◆ Exercise brief: Transcribe the listing below from its opening line up to and including the line that contains "inv_freq = ROPE_THETA"; reproduce nothing else.

-------- Excerpted records

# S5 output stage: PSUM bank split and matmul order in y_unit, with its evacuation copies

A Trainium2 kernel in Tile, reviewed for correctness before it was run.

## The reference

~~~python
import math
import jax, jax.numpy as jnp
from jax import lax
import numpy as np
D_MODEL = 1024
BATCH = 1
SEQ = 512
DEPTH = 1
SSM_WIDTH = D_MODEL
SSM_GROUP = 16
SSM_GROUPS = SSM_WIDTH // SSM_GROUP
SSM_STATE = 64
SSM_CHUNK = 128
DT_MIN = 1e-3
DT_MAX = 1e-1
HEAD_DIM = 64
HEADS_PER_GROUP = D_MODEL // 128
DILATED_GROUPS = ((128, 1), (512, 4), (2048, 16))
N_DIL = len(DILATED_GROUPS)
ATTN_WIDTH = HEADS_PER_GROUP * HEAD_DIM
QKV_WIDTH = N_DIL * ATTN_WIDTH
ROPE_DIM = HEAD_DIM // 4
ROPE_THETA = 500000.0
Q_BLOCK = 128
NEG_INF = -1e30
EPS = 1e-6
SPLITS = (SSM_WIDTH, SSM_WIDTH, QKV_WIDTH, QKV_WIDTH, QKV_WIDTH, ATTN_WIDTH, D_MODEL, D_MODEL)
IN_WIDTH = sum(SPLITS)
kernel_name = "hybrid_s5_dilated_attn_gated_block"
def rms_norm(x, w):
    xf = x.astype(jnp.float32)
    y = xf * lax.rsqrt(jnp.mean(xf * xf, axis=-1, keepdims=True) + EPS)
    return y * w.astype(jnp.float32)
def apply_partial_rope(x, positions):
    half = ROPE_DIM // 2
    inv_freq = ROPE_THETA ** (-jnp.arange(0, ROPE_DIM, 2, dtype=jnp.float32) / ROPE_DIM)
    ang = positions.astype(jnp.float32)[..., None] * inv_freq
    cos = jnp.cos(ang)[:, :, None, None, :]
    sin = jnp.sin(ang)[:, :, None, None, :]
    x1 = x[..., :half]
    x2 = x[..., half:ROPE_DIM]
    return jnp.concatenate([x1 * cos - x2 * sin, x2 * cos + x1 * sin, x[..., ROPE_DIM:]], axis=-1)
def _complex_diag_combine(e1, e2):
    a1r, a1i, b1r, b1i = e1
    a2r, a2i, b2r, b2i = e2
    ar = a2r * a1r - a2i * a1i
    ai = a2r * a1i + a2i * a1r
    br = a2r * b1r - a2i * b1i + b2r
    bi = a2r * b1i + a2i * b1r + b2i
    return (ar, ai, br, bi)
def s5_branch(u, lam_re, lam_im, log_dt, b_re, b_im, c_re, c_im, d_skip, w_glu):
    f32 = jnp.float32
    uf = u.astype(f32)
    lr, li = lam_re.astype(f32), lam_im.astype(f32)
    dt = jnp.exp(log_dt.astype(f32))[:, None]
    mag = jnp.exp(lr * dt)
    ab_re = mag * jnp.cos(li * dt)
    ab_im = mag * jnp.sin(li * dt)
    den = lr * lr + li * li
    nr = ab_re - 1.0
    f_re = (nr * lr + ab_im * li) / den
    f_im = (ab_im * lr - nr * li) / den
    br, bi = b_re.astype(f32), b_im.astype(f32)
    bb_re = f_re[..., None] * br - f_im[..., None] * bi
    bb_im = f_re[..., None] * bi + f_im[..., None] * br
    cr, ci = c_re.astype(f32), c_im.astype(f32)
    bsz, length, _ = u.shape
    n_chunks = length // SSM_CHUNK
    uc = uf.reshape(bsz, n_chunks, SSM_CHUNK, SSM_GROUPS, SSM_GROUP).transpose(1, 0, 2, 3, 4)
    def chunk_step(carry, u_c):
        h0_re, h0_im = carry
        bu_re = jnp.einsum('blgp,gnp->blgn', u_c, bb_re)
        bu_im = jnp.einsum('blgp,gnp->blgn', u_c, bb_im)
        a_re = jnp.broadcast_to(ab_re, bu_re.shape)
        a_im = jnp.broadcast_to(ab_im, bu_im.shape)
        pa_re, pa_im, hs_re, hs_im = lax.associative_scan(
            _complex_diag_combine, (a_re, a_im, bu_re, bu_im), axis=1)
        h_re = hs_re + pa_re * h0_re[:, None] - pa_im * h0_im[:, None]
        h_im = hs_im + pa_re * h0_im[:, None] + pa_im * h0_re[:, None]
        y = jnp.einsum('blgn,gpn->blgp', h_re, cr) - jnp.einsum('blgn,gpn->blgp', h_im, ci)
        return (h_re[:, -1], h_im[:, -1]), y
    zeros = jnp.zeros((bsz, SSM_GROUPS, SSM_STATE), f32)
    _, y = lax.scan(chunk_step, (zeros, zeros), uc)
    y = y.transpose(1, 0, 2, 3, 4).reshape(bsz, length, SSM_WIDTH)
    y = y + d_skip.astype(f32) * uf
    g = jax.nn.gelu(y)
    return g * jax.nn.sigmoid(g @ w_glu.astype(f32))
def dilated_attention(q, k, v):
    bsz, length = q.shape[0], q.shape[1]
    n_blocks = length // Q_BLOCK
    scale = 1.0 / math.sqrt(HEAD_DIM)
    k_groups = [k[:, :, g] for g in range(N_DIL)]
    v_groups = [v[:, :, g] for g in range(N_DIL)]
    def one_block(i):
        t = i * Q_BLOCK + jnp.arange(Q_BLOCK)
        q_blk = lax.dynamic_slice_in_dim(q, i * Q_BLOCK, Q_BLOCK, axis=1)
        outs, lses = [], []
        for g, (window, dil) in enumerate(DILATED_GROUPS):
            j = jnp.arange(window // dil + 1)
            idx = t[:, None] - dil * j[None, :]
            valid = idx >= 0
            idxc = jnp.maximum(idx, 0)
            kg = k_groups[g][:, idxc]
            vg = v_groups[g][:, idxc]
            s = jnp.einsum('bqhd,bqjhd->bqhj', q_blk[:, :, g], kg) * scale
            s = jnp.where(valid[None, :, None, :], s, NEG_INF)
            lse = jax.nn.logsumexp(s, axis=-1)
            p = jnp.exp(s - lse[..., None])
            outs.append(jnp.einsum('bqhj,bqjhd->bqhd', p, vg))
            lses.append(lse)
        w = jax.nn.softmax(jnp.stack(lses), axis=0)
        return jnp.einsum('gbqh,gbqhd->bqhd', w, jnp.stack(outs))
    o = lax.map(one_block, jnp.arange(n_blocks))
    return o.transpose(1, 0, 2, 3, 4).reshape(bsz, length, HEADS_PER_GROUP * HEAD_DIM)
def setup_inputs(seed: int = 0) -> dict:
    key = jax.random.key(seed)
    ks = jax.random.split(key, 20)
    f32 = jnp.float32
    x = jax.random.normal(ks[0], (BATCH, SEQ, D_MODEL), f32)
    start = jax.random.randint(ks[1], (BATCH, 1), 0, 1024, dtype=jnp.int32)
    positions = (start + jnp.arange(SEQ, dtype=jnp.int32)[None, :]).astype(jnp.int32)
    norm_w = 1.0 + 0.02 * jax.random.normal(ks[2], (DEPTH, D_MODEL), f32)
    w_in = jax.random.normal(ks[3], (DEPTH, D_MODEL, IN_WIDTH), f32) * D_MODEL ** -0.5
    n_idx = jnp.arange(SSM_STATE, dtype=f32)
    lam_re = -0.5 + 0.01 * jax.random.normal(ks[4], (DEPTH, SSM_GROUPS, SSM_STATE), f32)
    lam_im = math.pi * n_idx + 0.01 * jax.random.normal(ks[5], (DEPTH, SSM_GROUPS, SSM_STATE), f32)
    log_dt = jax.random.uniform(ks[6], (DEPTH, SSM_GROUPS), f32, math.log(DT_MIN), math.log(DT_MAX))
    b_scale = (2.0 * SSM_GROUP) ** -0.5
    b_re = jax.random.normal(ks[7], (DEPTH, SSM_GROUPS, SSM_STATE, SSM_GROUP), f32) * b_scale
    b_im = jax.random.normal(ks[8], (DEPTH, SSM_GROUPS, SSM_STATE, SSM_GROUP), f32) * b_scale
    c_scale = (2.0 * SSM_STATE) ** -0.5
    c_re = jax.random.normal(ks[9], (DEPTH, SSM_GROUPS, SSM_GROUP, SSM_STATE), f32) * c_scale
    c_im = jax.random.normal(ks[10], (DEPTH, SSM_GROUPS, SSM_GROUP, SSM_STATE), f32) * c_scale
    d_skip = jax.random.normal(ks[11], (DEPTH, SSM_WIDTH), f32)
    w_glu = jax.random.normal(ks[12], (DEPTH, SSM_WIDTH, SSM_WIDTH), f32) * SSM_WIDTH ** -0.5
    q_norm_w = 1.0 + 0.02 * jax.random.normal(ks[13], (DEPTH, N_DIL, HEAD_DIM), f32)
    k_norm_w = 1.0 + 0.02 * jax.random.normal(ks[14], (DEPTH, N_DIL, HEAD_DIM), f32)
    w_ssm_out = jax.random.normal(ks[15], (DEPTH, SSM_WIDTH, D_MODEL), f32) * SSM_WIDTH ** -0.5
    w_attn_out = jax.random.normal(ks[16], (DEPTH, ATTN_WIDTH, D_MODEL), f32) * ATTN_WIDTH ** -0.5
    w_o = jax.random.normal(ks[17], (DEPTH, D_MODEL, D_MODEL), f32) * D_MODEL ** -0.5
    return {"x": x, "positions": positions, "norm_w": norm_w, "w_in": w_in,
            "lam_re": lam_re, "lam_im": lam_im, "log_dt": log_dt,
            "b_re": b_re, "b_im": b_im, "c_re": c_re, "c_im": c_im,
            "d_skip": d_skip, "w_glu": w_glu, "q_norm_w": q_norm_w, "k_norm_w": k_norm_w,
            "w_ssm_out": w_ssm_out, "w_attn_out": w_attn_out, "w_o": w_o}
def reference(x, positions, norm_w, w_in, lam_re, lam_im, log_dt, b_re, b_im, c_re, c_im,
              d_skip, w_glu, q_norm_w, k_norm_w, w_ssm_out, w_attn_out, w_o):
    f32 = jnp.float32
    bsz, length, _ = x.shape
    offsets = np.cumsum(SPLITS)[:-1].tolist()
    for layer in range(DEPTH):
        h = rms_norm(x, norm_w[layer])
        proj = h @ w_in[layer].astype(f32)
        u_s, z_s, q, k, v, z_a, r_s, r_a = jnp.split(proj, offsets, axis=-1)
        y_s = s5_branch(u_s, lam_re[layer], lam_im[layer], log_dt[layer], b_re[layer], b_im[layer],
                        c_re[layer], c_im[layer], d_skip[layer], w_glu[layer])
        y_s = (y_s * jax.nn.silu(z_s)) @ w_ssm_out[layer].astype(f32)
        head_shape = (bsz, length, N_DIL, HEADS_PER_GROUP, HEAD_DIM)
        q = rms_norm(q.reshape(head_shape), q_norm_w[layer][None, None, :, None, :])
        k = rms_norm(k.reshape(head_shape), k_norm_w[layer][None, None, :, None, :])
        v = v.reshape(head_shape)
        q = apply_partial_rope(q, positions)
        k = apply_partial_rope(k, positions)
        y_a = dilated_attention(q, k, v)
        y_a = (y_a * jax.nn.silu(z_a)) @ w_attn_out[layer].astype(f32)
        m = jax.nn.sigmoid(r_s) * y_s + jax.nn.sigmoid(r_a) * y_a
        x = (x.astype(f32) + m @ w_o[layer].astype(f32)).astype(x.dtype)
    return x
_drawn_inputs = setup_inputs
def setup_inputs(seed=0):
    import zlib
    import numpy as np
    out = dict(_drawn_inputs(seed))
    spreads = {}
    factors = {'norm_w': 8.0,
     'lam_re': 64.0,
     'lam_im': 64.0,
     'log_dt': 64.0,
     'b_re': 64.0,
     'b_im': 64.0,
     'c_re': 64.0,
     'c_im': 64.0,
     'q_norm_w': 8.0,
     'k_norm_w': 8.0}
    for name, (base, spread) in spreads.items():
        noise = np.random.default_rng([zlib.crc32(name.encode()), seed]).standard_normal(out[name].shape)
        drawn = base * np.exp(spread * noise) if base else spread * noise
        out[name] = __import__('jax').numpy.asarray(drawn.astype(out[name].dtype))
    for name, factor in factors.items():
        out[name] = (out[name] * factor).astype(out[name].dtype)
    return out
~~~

----------------

◆ Result of this exercise:
# S5 output stage: PSUM bank split and matmul order in y_unit, with its evacuation copies

A Trainium2 kernel in Tile, reviewed for correctness before it was run.

## The reference

~~~python
import math
import jax, jax.numpy as jnp
from jax import lax
import numpy as np
D_MODEL = 1024
BATCH = 1
SEQ = 512
DEPTH = 1
SSM_WIDTH = D_MODEL
SSM_GROUP = 16
SSM_GROUPS = SSM_WIDTH // SSM_GROUP
SSM_STATE = 64
SSM_CHUNK = 128
DT_MIN = 1e-3
DT_MAX = 1e-1
HEAD_DIM = 64
HEADS_PER_GROUP = D_MODEL // 128
DILATED_GROUPS = ((128, 1), (512, 4), (2048, 16))
N_DIL = len(DILATED_GROUPS)
ATTN_WIDTH = HEADS_PER_GROUP * HEAD_DIM
QKV_WIDTH = N_DIL * ATTN_WIDTH
ROPE_DIM = HEAD_DIM // 4
ROPE_THETA = 500000.0
Q_BLOCK = 128
NEG_INF = -1e30
EPS = 1e-6
SPLITS = (SSM_WIDTH, SSM_WIDTH, QKV_WIDTH, QKV_WIDTH, QKV_WIDTH, ATTN_WIDTH, D_MODEL, D_MODEL)
IN_WIDTH = sum(SPLITS)
kernel_name = "hybrid_s5_dilated_attn_gated_block"
def rms_norm(x, w):
    xf = x.astype(jnp.float32)
    y = xf * lax.rsqrt(jnp.mean(xf * xf, axis=-1, keepdims=True) + EPS)
    return y * w.astype(jnp.float32)
def apply_partial_rope(x, positions):
    half = ROPE_DIM // 2
    inv_freq = ROPE_THETA ** (-jnp.arange(0, ROPE_DIM, 2, dtype=jnp.float32) / ROPE_DIM)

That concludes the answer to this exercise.